Exercise instructions:
Exactly as written, output each record given below.
%%
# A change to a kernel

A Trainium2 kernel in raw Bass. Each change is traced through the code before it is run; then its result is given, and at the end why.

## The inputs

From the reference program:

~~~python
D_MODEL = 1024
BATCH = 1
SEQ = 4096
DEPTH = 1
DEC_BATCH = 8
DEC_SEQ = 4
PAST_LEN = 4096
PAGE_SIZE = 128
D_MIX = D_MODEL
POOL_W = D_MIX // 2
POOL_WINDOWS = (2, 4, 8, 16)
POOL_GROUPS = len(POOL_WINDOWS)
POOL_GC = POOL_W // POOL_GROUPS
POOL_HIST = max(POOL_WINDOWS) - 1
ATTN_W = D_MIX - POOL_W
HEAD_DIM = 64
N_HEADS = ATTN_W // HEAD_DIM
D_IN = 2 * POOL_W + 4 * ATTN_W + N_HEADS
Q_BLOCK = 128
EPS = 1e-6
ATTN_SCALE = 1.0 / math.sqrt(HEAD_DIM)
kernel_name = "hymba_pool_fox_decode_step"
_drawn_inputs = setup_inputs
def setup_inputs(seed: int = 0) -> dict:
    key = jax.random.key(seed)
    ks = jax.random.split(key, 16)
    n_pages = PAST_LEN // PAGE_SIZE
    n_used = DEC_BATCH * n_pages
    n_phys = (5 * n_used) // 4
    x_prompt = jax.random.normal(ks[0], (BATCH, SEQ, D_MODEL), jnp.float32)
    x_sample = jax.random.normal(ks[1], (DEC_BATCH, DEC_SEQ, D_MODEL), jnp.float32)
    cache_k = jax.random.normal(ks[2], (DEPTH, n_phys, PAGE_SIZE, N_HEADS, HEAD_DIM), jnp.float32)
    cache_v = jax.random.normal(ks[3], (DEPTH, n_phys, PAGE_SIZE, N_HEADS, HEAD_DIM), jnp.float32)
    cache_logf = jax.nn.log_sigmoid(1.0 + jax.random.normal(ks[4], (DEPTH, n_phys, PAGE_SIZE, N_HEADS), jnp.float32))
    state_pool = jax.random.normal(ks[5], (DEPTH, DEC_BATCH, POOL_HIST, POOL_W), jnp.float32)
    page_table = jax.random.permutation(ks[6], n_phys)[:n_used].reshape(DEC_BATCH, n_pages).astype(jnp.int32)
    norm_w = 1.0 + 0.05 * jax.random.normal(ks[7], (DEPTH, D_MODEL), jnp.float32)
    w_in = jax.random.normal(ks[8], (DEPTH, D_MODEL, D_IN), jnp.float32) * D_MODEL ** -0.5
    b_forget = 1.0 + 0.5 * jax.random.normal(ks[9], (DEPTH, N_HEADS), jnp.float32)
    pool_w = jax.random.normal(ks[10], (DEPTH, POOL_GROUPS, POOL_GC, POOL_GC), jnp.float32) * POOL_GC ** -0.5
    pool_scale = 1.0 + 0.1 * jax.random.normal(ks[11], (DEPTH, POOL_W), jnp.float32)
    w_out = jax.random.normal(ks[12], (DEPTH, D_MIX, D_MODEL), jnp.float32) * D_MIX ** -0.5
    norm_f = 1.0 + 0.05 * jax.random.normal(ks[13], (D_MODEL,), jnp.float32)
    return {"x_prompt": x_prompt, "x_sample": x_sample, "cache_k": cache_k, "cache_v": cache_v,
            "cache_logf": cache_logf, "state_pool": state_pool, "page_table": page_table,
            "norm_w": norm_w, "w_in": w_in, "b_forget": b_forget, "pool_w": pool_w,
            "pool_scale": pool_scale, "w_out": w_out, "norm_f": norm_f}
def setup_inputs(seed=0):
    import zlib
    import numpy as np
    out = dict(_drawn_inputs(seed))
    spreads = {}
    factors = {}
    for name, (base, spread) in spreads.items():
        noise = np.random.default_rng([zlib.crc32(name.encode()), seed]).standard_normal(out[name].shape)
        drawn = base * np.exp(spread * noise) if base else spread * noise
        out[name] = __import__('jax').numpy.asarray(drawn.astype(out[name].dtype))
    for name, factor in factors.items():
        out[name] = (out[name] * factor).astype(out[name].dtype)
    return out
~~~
%%
Task result:
# A change to a kernel

A Trainium2 kernel in raw Bass. Each change is traced through the code before it is run; then its result is given, and at the end why.

## The inputs

From the reference program:

~~~python
D_MODEL = 1024
BATCH = 1
SEQ = 4096
DEPTH = 1
DEC_BATCH = 8
DEC_SEQ = 4
PAST_LEN = 4096
PAGE_SIZE = 128
D_MIX = D_MODEL
POOL_W = D_MIX // 2
POOL_WINDOWS = (2, 4, 8, 16)
POOL_GROUPS = len(POOL_WINDOWS)
POOL_GC = POOL_W // POOL_GROUPS
POOL_HIST = max(POOL_WINDOWS) - 1
ATTN_W = D_MIX - POOL_W
HEAD_DIM = 64
N_HEADS = ATTN_W // HEAD_DIM
D_IN = 2 * POOL_W + 4 * ATTN_W + N_HEADS
Q_BLOCK = 128
EPS = 1e-6
ATTN_SCALE = 1.0 / math.sqrt(HEAD_DIM)
kernel_name = "hymba_pool_fox_decode_step"
_drawn_inputs = setup_inputs
def setup_inputs(seed: int = 0) -> dict:
    key = jax.random.key(seed)
    ks = jax.random.split(key, 16)
    n_pages = PAST_LEN // PAGE_SIZE
    n_used = DEC_BATCH * n_pages
    n_phys = (5 * n_used) // 4
    x_prompt = jax.random.normal(ks[0], (BATCH, SEQ, D_MODEL), jnp.float32)
    x_sample = jax.random.normal(ks[1], (DEC_BATCH, DEC_SEQ, D_MODEL), jnp.float32)
    cache_k = jax.random.normal(ks[2], (DEPTH, n_phys, PAGE_SIZE, N_HEADS, HEAD_DIM), jnp.float32)
    cache_v = jax.random.normal(ks[3], (DEPTH, n_phys, PAGE_SIZE, N_HEADS, HEAD_DIM), jnp.float32)
    cache_logf = jax.nn.log_sigmoid(1.0 + jax.random.normal(ks[4], (DEPTH, n_phys, PAGE_SIZE, N_HEADS), jnp.float32))
    state_pool = jax.random.normal(ks[5], (DEPTH, DEC_BATCH, POOL_HIST, POOL_W), jnp.float32)
    page_table = jax.random.permutation(ks[6], n_phys)[:n_used].reshape(DEC_BATCH, n_pages).astype(jnp.int32)
    norm_w = 1.0 + 0.05 * jax.random.normal(ks[7], (DEPTH, D_MODEL), jnp.float32)
    w_in = jax.random.normal(ks[8], (DEPTH, D_MODEL, D_IN), jnp.float32) * D_MODEL ** -0.5
    b_forget = 1.0 + 0.5 * jax.random.normal(ks[9], (DEPTH, N_HEADS), jnp.float32)
    pool_w = jax.random.normal(ks[10], (DEPTH, POOL_GROUPS, POOL_GC, POOL_GC), jnp.float32) * POOL_GC ** -0.5
    pool_scale = 1.0 + 0.1 * jax.random.normal(ks[11], (DEPTH, POOL_W), jnp.float32)
    w_out = jax.random.normal(ks[12], (DEPTH, D_MIX, D_MODEL), jnp.float32) * D_MIX ** -0.5
    norm_f = 1.0 + 0.05 * jax.random.normal(ks[13], (D_MODEL,), jnp.float32)
    return {"x_prompt": x_prompt, "x_sample": x_sample, "cache_k": cache_k, "cache_v": cache_v,
            "cache_logf": cache_logf, "state_pool": state_pool, "page_table": page_table,
            "norm_w": norm_w, "w_in": w_in, "b_forget": b_forget, "pool_w": pool_w,
            "pool_scale": pool_scale, "w_out": w_out, "norm_f": norm_f}
def setup_inputs(seed=0):
    import zlib
    import numpy as np
    out = dict(_drawn_inputs(seed))
    spreads = {}
    factors = {}
    for name, (base, spread) in spreads.items():
        noise = np.random.default_rng([zlib.crc32(name.encode()), seed]).standard_normal(out[name].shape)
        drawn = base * np.exp(spread * noise) if base else spread * noise
        out[name] = __import__('jax').numpy.asarray(drawn.astype(out[name].dtype))
    for name, factor in factors.items():
        out[name] = (out[name] * factor).astype(out[name].dtype)
    return out
~~~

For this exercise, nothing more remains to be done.